[[ Given records, beginning ]]

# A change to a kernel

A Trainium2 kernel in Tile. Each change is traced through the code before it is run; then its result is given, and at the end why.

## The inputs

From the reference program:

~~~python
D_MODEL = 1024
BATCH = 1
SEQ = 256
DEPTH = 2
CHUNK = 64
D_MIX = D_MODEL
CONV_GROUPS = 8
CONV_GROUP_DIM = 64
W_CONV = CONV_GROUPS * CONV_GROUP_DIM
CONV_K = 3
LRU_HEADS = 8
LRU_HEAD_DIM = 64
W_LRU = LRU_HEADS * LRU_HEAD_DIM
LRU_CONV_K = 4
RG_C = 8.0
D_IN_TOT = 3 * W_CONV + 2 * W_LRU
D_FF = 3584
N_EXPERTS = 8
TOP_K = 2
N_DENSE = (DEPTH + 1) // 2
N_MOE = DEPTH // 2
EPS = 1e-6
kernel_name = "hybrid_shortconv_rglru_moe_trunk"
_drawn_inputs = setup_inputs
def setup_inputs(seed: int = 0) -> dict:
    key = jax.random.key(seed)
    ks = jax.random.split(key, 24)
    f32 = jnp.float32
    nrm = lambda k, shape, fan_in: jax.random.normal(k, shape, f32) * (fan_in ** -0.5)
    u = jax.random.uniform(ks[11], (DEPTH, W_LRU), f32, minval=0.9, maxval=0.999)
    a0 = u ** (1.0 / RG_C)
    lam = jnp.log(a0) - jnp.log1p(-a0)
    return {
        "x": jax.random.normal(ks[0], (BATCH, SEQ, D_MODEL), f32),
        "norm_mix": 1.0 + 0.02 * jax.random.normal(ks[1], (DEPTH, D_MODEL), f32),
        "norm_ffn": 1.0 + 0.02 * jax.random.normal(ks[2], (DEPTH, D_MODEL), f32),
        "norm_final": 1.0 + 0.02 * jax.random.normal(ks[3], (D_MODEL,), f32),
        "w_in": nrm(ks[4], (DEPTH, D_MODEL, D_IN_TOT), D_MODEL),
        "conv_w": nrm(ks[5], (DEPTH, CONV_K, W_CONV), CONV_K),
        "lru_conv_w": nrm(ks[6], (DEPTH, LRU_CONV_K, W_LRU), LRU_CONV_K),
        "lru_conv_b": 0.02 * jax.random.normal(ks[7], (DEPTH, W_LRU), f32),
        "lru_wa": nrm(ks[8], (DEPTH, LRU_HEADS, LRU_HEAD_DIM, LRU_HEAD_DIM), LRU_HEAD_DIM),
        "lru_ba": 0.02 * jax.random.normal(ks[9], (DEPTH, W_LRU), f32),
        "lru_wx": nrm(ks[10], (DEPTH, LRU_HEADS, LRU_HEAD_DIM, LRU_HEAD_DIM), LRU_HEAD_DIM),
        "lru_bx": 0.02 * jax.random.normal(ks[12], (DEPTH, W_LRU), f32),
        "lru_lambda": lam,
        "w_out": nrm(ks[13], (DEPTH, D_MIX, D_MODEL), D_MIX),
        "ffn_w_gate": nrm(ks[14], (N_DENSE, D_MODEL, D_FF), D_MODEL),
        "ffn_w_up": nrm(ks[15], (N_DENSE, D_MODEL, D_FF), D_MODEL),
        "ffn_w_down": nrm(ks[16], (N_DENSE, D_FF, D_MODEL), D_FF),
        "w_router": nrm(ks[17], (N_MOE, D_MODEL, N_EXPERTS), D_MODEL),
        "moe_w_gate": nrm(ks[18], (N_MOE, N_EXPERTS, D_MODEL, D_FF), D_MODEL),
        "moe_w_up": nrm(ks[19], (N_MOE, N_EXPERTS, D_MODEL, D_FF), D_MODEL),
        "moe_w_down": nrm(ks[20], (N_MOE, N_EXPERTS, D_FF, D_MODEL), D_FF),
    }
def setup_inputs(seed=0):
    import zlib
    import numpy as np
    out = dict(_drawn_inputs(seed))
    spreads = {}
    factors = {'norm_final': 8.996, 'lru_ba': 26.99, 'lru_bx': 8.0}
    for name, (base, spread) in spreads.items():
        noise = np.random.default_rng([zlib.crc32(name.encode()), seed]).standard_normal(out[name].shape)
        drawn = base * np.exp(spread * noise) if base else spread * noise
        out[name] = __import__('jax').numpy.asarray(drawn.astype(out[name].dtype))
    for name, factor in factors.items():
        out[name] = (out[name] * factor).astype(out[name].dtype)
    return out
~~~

[[ Given records, end ]]

» **Goal of the exercise**
Set down every entry exactly as given.

» **Completed task**
# A change to a kernel

A Trainium2 kernel in Tile. Each change is traced through the code before it is run; then its result is given, and at the end why.

## The inputs

From the reference program:

~~~python
D_MODEL = 1024
BATCH = 1
SEQ = 256
DEPTH = 2
CHUNK = 64
D_MIX = D_MODEL
CONV_GROUPS = 8
CONV_GROUP_DIM = 64
W_CONV = CONV_GROUPS * CONV_GROUP_DIM
CONV_K = 3
LRU_HEADS = 8
LRU_HEAD_DIM = 64
W_LRU = LRU_HEADS * LRU_HEAD_DIM
LRU_CONV_K = 4
RG_C = 8.0
D_IN_TOT = 3 * W_CONV + 2 * W_LRU
D_FF = 3584
N_EXPERTS = 8
TOP_K = 2
N_DENSE = (DEPTH + 1) // 2
N_MOE = DEPTH // 2
EPS = 1e-6
kernel_name = "hybrid_shortconv_rglru_moe_trunk"
_drawn_inputs = setup_inputs
def setup_inputs(seed: int = 0) -> dict:
    key = jax.random.key(seed)
    ks = jax.random.split(key, 24)
    f32 = jnp.float32
    nrm = lambda k, shape, fan_in: jax.random.normal(k, shape, f32) * (fan_in ** -0.5)
    u = jax.random.uniform(ks[11], (DEPTH, W_LRU), f32, minval=0.9, maxval=0.999)
    a0 = u ** (1.0 / RG_C)
    lam = jnp.log(a0) - jnp.log1p(-a0)
    return {
        "x": jax.random.normal(ks[0], (BATCH, SEQ, D_MODEL), f32),
        "norm_mix": 1.0 + 0.02 * jax.random.normal(ks[1], (DEPTH, D_MODEL), f32),
        "norm_ffn": 1.0 + 0.02 * jax.random.normal(ks[2], (DEPTH, D_MODEL), f32),
        "norm_final": 1.0 + 0.02 * jax.random.normal(ks[3], (D_MODEL,), f32),
        "w_in": nrm(ks[4], (DEPTH, D_MODEL, D_IN_TOT), D_MODEL),
        "conv_w": nrm(ks[5], (DEPTH, CONV_K, W_CONV), CONV_K),
        "lru_conv_w": nrm(ks[6], (DEPTH, LRU_CONV_K, W_LRU), LRU_CONV_K),
        "lru_conv_b": 0.02 * jax.random.normal(ks[7], (DEPTH, W_LRU), f32),
        "lru_wa": nrm(ks[8], (DEPTH, LRU_HEADS, LRU_HEAD_DIM, LRU_HEAD_DIM), LRU_HEAD_DIM),
        "lru_ba": 0.02 * jax.random.normal(ks[9], (DEPTH, W_LRU), f32),
        "lru_wx": nrm(ks[10], (DEPTH, LRU_HEADS, LRU_HEAD_DIM, LRU_HEAD_DIM), LRU_HEAD_DIM),
        "lru_bx": 0.02 * jax.random.normal(ks[12], (DEPTH, W_LRU), f32),
        "lru_lambda": lam,
        "w_out": nrm(ks[13], (DEPTH, D_MIX, D_MODEL), D_MIX),
        "ffn_w_gate": nrm(ks[14], (N_DENSE, D_MODEL, D_FF), D_MODEL),
        "ffn_w_up": nrm(ks[15], (N_DENSE, D_MODEL, D_FF), D_MODEL),
        "ffn_w_down": nrm(ks[16], (N_DENSE, D_FF, D_MODEL), D_FF),
        "w_router": nrm(ks[17], (N_MOE, D_MODEL, N_EXPERTS), D_MODEL),
        "moe_w_gate": nrm(ks[18], (N_MOE, N_EXPERTS, D_MODEL, D_FF), D_MODEL),
        "moe_w_up": nrm(ks[19], (N_MOE, N_EXPERTS, D_MODEL, D_FF), D_MODEL),
        "moe_w_down": nrm(ks[20], (N_MOE, N_EXPERTS, D_FF, D_MODEL), D_FF),
    }
def setup_inputs(seed=0):
    import zlib
    import numpy as np
    out = dict(_drawn_inputs(seed))
    spreads = {}
    factors = {'norm_final': 8.996, 'lru_ba': 26.99, 'lru_bx': 8.0}
    for name, (base, spread) in spreads.items():
        noise = np.random.default_rng([zlib.crc32(name.encode()), seed]).standard_normal(out[name].shape)
        drawn = base * np.exp(spread * noise) if base else spread * noise
        out[name] = __import__('jax').numpy.asarray(drawn.astype(out[name].dtype))
    for name, factor in factors.items():
        out[name] = (out[name] * factor).astype(out[name].dtype)
    return out
~~~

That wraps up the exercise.